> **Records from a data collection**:
————————
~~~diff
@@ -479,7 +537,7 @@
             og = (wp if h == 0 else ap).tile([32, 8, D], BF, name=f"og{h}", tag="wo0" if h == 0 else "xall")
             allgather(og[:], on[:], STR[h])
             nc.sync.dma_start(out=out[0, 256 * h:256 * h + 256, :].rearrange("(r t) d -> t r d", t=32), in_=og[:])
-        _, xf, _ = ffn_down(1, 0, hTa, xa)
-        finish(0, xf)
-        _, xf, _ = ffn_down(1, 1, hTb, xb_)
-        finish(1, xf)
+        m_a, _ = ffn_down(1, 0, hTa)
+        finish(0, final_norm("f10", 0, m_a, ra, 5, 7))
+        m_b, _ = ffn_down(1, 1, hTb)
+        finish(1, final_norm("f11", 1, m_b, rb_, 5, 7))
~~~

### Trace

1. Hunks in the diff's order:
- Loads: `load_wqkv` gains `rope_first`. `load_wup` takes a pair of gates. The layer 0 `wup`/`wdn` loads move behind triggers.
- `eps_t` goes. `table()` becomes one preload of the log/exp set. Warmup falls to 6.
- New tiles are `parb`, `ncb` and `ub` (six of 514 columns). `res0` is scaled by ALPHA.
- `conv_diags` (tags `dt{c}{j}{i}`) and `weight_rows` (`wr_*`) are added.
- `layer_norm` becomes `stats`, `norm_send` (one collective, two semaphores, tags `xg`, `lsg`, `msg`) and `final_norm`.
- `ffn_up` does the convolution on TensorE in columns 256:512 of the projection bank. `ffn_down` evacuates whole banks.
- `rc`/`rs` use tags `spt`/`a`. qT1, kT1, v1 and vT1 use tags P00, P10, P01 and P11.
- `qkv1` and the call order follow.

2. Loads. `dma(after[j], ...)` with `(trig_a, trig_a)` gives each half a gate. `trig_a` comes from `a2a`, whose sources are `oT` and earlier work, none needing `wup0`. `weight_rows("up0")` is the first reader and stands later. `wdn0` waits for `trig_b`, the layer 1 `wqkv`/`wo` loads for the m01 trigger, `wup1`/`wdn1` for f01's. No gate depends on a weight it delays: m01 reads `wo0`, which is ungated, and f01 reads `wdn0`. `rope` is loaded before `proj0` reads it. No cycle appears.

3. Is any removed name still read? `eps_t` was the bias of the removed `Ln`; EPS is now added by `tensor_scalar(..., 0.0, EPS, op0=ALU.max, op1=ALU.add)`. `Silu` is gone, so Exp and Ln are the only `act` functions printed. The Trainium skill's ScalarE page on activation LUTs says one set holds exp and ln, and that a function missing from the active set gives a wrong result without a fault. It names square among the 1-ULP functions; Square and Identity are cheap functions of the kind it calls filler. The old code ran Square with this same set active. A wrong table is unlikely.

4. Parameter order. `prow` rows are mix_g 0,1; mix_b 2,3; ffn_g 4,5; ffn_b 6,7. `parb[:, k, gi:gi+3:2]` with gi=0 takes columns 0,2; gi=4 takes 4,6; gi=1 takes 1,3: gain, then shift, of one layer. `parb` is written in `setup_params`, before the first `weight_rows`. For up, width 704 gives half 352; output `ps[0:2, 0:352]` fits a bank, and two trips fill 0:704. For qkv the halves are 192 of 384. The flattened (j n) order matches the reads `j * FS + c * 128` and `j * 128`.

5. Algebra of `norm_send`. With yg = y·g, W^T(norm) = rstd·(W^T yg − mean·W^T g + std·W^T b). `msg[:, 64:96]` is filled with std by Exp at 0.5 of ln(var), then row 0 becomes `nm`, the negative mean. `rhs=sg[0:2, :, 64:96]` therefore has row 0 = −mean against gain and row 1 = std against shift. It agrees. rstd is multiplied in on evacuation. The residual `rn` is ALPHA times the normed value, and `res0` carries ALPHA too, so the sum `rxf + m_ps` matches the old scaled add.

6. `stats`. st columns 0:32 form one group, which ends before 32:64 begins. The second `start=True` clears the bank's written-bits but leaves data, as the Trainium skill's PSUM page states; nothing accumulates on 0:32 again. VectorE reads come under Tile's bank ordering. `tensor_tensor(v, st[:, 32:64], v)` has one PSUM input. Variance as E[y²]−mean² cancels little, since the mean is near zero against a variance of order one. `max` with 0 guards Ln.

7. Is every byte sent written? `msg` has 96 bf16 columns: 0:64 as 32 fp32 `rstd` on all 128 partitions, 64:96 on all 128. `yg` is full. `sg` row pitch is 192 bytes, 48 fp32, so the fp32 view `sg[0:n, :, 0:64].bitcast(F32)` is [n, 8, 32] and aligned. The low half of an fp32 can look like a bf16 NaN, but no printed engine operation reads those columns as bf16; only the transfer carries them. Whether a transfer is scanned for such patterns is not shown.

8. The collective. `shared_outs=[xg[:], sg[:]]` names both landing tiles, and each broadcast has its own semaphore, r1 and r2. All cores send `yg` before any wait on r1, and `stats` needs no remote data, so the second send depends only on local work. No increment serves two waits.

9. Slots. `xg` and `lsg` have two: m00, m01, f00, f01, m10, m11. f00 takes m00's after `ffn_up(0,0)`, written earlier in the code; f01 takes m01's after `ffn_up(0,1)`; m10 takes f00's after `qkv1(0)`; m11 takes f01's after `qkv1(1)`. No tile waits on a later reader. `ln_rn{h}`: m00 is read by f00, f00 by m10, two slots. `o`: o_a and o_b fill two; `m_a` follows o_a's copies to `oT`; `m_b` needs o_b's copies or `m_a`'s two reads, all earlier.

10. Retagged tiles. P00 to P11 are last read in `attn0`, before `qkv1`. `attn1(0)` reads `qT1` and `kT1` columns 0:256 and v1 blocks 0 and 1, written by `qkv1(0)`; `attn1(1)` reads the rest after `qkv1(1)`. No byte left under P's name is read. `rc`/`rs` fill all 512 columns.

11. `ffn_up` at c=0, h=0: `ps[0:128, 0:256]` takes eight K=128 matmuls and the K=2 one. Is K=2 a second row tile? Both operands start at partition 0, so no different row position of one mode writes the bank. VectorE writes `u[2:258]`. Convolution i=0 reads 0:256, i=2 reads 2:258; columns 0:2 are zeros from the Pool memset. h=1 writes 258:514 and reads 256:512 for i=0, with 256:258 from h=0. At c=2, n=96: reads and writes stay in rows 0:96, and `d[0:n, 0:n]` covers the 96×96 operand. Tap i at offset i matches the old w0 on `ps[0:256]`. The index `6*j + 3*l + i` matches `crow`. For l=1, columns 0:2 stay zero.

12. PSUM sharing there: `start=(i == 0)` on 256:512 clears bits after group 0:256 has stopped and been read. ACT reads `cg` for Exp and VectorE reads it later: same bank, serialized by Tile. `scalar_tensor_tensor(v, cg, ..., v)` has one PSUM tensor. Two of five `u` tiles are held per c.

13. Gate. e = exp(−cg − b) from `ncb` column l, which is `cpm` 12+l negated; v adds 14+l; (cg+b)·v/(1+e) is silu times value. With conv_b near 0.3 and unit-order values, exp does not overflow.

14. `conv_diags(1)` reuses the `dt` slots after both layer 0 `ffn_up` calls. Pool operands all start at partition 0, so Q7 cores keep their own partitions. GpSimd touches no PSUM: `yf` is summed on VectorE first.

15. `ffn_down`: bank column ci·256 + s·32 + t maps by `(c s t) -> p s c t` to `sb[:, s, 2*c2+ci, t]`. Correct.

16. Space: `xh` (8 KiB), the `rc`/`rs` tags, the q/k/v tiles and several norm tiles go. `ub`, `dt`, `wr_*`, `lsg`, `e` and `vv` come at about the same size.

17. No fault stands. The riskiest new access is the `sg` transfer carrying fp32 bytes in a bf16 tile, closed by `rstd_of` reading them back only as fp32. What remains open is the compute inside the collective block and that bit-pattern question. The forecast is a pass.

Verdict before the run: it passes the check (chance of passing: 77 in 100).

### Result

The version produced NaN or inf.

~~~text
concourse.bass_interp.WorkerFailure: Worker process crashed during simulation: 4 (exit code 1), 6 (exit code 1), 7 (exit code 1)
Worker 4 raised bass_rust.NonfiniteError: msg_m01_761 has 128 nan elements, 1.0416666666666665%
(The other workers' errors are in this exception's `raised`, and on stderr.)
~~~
————————
> **TASK DETAILS**: Given the records above, restate word for word only the lines starting at the one with "falls to 6." and ending at the one with "3. Is any removed".

> **COMPLETED TASK**:
- `eps_t` goes. `table()` becomes one preload of the log/exp set. Warmup falls to 6.
- New tiles are `parb`, `ncb` and `ub` (six of 514 columns). `res0` is scaled by ALPHA.
- `conv_diags` (tags `dt{c}{j}{i}`) and `weight_rows` (`wr_*`) are added.
- `layer_norm` becomes `stats`, `norm_send` (one collective, two semaphores, tags `xg`, `lsg`, `msg`) and `final_norm`.
- `ffn_up` does the convolution on TensorE in columns 256:512 of the projection bank. `ffn_down` evacuates whole banks.
- `rc`/`rs` use tags `spt`/`a`. qT1, kT1, v1 and vT1 use tags P00, P10, P01 and P11.
- `qkv1` and the call order follow.

2. Loads. `dma(after[j], ...)` with `(trig_a, trig_a)` gives each half a gate. `trig_a` comes from `a2a`, whose sources are `oT` and earlier work, none needing `wup0`. `weight_rows("up0")` is the first reader and stands later. `wdn0` waits for `trig_b`, the layer 1 `wqkv`/`wo` loads for the m01 trigger, `wup1`/`wdn1` for f01's. No gate depends on a weight it delays: m01 reads `wo0`, which is ungated, and f01 reads `wdn0`. `rope` is loaded before `proj0` reads it. No cycle appears.

3. Is any removed name still read? `eps_t` was the bias of the removed `Ln`; EPS is now added by `tensor_scalar(..., 0.0, EPS, op0=ALU.max, op1=ALU.add)`. `Silu` is gone, so Exp and Ln are the only `act` functions printed. The Trainium skill's ScalarE page on activation LUTs says one set holds exp and ln, and that a function missing from the active set gives a wrong result without a fault. It names square among the 1-ULP functions; Square and Identity are cheap functions of the kind it calls filler. The old code ran Square with this same set active. A wrong table is unlikely.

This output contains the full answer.